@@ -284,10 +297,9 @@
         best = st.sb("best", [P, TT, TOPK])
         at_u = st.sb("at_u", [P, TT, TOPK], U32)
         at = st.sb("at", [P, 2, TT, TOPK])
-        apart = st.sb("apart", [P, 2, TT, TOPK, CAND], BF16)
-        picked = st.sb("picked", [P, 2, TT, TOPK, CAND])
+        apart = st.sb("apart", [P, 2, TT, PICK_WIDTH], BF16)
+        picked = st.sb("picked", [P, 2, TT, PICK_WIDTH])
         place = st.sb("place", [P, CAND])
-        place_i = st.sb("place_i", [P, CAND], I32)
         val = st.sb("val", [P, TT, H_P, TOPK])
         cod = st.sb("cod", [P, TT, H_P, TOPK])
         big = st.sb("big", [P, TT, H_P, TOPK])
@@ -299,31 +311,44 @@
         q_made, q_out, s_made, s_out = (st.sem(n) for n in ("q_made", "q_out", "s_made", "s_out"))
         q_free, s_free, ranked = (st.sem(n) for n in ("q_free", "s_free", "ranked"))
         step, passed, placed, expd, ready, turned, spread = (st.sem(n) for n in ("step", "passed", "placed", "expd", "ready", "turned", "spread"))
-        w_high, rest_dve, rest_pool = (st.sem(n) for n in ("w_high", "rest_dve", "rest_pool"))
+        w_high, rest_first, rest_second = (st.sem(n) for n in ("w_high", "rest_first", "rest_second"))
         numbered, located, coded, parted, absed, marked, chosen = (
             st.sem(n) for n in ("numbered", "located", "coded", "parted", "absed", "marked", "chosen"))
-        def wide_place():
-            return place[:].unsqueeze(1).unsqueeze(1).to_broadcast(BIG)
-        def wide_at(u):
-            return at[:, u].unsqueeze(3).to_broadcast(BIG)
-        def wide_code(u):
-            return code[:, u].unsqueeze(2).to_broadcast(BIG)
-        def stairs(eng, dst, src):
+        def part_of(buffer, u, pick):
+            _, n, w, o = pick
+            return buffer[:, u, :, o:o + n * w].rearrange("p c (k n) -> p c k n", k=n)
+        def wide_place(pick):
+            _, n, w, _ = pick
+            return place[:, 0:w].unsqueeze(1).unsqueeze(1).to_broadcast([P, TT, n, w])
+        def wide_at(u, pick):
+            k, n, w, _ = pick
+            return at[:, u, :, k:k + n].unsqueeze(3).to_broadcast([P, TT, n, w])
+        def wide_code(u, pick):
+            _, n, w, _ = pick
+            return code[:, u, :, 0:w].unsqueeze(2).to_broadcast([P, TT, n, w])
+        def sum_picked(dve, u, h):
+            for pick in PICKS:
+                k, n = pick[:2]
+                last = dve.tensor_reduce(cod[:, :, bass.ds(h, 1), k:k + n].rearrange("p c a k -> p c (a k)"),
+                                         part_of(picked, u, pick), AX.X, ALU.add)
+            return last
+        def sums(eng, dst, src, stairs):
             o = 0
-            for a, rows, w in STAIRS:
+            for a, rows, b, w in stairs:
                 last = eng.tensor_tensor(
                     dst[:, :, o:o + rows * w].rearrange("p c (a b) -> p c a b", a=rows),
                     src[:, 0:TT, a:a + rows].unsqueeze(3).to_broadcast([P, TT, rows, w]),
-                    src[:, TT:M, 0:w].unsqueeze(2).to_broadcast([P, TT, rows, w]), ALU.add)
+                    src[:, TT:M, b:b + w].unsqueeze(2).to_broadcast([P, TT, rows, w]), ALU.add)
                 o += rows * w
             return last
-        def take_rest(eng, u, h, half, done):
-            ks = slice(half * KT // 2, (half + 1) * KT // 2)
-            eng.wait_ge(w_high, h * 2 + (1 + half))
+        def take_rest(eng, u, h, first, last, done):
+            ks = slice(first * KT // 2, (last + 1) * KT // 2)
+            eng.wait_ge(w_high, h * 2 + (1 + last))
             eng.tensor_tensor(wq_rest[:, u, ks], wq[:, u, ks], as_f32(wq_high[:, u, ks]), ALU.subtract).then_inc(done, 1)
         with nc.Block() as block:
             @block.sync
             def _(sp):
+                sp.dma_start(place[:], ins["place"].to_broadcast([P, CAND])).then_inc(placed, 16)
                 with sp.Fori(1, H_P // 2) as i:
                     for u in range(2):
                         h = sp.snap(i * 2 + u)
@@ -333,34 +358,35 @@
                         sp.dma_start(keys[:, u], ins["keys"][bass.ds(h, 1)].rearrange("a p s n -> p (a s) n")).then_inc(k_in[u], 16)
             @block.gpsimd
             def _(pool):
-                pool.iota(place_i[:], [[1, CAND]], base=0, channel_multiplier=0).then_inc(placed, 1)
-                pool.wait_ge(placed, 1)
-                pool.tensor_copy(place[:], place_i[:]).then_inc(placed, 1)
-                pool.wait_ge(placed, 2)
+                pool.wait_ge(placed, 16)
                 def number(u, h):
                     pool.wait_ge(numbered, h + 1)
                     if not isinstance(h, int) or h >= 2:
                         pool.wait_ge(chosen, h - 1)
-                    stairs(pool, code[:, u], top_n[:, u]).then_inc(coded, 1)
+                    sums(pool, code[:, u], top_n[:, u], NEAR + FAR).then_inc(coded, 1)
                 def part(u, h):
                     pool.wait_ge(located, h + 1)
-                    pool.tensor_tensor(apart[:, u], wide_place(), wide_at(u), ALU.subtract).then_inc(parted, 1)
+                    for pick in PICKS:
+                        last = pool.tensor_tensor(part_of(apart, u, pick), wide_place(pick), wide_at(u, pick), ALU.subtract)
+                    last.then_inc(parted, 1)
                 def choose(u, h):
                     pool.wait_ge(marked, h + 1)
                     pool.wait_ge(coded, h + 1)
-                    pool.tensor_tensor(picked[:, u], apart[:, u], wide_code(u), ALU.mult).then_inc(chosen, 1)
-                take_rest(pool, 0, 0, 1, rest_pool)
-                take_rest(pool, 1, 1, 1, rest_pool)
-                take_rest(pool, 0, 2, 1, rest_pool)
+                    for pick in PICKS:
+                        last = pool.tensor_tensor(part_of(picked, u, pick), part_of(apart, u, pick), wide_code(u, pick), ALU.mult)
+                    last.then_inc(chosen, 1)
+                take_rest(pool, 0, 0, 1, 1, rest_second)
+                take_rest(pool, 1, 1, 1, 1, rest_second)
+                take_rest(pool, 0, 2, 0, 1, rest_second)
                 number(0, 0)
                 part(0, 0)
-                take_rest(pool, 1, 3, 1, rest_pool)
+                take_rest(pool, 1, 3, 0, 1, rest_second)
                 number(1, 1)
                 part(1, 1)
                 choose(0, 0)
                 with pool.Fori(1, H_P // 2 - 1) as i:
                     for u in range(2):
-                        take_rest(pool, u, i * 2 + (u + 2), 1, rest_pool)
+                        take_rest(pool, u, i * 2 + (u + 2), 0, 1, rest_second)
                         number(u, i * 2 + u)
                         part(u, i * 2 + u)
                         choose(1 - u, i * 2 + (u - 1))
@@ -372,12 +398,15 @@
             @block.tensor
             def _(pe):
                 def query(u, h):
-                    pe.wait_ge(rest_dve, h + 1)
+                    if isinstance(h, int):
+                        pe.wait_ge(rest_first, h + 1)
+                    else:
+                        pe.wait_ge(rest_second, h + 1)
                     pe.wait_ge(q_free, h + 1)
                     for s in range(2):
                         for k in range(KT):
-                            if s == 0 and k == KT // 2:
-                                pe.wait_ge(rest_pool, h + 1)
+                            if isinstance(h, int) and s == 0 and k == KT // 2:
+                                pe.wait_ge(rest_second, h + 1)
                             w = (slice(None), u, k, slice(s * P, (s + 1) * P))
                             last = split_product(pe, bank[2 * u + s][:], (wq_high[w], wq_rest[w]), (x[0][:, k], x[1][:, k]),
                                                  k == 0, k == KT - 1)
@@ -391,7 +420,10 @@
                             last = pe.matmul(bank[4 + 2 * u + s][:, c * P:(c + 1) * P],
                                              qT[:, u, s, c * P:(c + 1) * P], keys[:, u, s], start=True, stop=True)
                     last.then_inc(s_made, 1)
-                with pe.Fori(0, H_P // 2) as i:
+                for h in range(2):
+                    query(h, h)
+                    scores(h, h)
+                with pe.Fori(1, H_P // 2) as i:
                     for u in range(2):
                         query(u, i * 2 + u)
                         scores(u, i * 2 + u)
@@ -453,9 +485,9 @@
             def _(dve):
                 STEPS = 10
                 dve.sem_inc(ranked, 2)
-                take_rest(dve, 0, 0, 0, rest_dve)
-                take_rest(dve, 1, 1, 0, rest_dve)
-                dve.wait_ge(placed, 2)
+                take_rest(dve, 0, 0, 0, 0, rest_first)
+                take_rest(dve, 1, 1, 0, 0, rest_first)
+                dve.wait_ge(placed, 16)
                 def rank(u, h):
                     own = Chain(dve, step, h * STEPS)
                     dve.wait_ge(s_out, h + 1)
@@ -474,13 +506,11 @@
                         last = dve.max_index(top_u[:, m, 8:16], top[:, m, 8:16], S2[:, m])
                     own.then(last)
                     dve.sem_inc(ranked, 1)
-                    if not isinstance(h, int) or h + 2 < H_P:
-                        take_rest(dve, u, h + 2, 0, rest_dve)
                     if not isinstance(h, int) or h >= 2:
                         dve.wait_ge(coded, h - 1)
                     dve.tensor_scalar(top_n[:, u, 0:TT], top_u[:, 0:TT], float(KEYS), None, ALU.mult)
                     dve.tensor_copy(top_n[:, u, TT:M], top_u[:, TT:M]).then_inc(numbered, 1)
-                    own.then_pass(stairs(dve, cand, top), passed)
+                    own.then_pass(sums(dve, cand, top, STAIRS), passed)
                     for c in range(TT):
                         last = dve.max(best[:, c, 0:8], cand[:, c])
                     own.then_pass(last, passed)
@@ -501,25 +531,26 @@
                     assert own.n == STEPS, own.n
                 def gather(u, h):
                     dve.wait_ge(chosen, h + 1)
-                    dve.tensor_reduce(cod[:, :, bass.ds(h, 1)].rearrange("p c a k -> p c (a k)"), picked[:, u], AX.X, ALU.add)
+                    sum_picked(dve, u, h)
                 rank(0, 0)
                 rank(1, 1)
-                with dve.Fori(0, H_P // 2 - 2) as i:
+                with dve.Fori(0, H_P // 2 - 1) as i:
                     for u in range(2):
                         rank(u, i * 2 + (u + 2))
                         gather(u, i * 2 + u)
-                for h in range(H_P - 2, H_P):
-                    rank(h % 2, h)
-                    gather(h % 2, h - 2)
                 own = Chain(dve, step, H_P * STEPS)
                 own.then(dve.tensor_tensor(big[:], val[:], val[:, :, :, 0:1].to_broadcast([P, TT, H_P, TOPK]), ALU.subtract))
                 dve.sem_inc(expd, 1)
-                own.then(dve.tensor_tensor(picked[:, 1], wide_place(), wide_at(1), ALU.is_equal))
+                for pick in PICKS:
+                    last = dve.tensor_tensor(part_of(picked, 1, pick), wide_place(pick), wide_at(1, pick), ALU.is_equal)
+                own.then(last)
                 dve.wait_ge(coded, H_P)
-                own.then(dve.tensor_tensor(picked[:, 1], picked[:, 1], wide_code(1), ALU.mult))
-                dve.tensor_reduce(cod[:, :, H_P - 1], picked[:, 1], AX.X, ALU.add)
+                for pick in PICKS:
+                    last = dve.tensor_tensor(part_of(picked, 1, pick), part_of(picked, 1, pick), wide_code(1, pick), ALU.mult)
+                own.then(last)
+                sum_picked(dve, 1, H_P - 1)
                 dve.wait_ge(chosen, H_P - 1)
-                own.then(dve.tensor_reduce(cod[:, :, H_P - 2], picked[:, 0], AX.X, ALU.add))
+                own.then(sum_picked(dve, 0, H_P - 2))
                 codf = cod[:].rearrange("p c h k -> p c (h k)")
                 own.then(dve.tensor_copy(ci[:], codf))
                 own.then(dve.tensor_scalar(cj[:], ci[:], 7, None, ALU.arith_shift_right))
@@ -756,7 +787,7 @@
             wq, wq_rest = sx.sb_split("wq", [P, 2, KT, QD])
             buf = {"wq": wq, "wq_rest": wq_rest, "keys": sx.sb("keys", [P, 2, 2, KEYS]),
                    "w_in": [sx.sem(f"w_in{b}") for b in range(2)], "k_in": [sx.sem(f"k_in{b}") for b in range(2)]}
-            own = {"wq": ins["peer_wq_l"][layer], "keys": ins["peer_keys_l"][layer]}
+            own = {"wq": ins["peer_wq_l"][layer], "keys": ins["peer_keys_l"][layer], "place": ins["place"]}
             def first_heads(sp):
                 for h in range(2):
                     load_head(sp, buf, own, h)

* * * *

EXERCISE INSTRUCTIONS:
The required answer is the run of lines above, starting at the line with "w = (slice(None), u, k, slice(s" and ending at the line with "-391,7 +420,10 @@", reproduced exactly with both ends.

PROBLEM SOLUTION:
                             w = (slice(None), u, k, slice(s * P, (s + 1) * P))
                             last = split_product(pe, bank[2 * u + s][:], (wq_high[w], wq_rest[w]), (x[0][:, k], x[1][:, k]),
                                                  k == 0, k == KT - 1)
@@ -391,7 +420,10 @@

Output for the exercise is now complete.